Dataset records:
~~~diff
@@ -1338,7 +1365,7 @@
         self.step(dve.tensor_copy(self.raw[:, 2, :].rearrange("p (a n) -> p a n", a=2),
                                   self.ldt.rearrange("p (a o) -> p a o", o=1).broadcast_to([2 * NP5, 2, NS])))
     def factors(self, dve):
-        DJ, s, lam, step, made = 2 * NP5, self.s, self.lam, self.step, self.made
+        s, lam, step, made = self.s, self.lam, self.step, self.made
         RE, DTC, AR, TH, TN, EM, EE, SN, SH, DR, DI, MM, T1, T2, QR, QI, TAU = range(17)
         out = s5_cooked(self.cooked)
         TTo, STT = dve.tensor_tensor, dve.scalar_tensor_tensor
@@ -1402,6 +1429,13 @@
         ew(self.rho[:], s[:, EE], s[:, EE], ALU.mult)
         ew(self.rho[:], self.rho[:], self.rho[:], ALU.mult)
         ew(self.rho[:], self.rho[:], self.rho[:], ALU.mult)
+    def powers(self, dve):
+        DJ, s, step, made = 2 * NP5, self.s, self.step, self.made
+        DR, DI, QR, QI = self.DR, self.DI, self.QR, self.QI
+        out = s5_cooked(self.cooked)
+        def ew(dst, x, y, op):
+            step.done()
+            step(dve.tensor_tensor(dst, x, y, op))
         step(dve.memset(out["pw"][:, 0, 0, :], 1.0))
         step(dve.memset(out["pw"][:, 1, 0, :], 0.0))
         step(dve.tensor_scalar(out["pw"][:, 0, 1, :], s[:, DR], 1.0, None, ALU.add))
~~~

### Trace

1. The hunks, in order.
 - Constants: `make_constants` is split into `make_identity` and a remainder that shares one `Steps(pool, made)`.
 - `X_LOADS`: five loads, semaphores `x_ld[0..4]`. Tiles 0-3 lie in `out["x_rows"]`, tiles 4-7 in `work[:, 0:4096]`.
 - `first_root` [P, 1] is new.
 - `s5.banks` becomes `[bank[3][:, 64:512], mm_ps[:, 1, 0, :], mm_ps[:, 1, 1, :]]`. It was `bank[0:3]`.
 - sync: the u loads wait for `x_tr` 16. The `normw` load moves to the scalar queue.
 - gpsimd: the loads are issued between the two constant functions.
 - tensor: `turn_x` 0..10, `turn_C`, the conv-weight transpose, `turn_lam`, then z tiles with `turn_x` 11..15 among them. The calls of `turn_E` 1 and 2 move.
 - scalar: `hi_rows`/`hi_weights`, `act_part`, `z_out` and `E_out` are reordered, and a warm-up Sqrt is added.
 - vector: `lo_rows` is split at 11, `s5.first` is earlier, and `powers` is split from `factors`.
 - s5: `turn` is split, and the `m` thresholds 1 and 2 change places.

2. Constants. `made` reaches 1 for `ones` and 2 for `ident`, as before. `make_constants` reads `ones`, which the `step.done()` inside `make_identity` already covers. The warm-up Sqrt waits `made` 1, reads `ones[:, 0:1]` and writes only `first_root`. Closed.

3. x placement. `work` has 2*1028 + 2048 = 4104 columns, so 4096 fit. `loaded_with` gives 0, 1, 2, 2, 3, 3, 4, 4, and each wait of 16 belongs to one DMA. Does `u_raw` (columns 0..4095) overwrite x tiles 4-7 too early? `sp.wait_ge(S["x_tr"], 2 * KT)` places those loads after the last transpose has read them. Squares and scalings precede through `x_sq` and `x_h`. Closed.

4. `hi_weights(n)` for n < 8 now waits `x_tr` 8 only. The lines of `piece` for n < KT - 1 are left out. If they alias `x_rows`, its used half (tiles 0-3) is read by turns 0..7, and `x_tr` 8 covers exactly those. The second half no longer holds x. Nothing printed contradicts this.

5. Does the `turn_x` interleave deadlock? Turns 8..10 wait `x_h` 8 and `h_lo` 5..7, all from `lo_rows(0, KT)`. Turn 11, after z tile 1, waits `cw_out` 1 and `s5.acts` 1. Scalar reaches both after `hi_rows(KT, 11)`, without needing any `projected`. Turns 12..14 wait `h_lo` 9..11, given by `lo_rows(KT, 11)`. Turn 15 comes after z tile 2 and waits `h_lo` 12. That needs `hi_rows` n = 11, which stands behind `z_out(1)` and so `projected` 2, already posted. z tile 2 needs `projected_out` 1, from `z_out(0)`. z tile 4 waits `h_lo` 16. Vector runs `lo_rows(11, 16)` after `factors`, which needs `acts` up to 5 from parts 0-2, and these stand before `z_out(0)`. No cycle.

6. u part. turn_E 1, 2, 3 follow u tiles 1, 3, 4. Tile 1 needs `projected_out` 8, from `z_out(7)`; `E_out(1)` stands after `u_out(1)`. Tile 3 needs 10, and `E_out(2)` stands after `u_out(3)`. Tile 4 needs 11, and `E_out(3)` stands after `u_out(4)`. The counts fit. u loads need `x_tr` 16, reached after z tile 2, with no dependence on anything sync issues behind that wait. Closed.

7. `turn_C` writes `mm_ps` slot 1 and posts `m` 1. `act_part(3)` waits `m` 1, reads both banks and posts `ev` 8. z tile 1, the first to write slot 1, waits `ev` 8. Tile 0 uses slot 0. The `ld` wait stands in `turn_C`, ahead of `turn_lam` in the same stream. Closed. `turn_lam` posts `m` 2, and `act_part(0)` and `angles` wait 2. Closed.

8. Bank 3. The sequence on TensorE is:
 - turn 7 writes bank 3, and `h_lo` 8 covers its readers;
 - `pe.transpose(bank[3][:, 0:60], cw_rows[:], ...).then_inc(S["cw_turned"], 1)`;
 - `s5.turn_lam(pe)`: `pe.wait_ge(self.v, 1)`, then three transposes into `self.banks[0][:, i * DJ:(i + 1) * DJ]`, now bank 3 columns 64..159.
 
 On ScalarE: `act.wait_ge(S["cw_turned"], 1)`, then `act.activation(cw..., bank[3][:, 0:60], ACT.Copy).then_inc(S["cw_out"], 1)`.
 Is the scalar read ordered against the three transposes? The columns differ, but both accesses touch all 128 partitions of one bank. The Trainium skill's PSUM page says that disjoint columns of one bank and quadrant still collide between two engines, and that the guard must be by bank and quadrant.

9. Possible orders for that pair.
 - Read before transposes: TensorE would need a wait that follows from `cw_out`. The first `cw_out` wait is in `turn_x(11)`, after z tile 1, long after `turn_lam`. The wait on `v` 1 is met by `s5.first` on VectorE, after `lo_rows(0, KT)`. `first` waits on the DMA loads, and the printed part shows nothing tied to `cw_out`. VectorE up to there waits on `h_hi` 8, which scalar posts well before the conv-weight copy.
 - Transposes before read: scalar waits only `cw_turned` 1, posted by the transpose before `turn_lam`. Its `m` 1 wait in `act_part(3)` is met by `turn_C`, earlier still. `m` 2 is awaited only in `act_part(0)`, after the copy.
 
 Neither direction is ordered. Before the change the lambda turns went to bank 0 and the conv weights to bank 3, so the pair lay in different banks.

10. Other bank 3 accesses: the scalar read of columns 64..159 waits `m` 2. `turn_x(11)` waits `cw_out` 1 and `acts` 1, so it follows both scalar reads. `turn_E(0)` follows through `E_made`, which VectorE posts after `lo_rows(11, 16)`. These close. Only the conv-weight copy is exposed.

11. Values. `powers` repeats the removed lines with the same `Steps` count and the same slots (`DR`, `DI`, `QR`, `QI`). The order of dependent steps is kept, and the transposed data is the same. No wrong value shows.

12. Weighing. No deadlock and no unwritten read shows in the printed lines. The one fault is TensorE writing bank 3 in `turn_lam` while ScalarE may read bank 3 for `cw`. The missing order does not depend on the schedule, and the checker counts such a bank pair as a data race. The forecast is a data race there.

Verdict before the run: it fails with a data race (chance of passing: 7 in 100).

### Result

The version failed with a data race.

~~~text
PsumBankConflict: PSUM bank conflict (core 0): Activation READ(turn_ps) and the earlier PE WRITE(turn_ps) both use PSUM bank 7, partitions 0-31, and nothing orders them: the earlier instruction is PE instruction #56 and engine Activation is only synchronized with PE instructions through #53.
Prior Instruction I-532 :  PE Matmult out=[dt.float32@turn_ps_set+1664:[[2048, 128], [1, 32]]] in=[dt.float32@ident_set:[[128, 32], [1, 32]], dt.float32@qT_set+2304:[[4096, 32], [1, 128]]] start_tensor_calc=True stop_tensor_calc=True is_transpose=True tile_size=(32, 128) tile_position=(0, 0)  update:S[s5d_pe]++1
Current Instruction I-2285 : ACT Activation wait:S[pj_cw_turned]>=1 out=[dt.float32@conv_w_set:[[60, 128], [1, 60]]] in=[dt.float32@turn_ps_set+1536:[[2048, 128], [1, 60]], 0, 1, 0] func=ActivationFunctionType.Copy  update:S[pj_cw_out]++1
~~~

▶ **The problem**
All lines above that include the word "acts" should be located and copied.

▶ **Solution to the problem**
5. Does the `turn_x` interleave deadlock? Turns 8..10 wait `x_h` 8 and `h_lo` 5..7, all from `lo_rows(0, KT)`. Turn 11, after z tile 1, waits `cw_out` 1 and `s5.acts` 1. Scalar reaches both after `hi_rows(KT, 11)`, without needing any `projected`. Turns 12..14 wait `h_lo` 9..11, given by `lo_rows(KT, 11)`. Turn 15 comes after z tile 2 and waits `h_lo` 12. That needs `hi_rows` n = 11, which stands behind `z_out(1)` and so `projected` 2, already posted. z tile 2 needs `projected_out` 1, from `z_out(0)`. z tile 4 waits `h_lo` 16. Vector runs `lo_rows(11, 16)` after `factors`, which needs `acts` up to 5 from parts 0-2, and these stand before `z_out(0)`. No cycle.
10. Other bank 3 accesses: the scalar read of columns 64..159 waits `m` 2. `turn_x(11)` waits `cw_out` 1 and `acts` 1, so it follows both scalar reads. `turn_E(0)` follows through `E_made`, which VectorE posts after `lo_rows(11, 16)`. These close. Only the conv-weight copy is exposed.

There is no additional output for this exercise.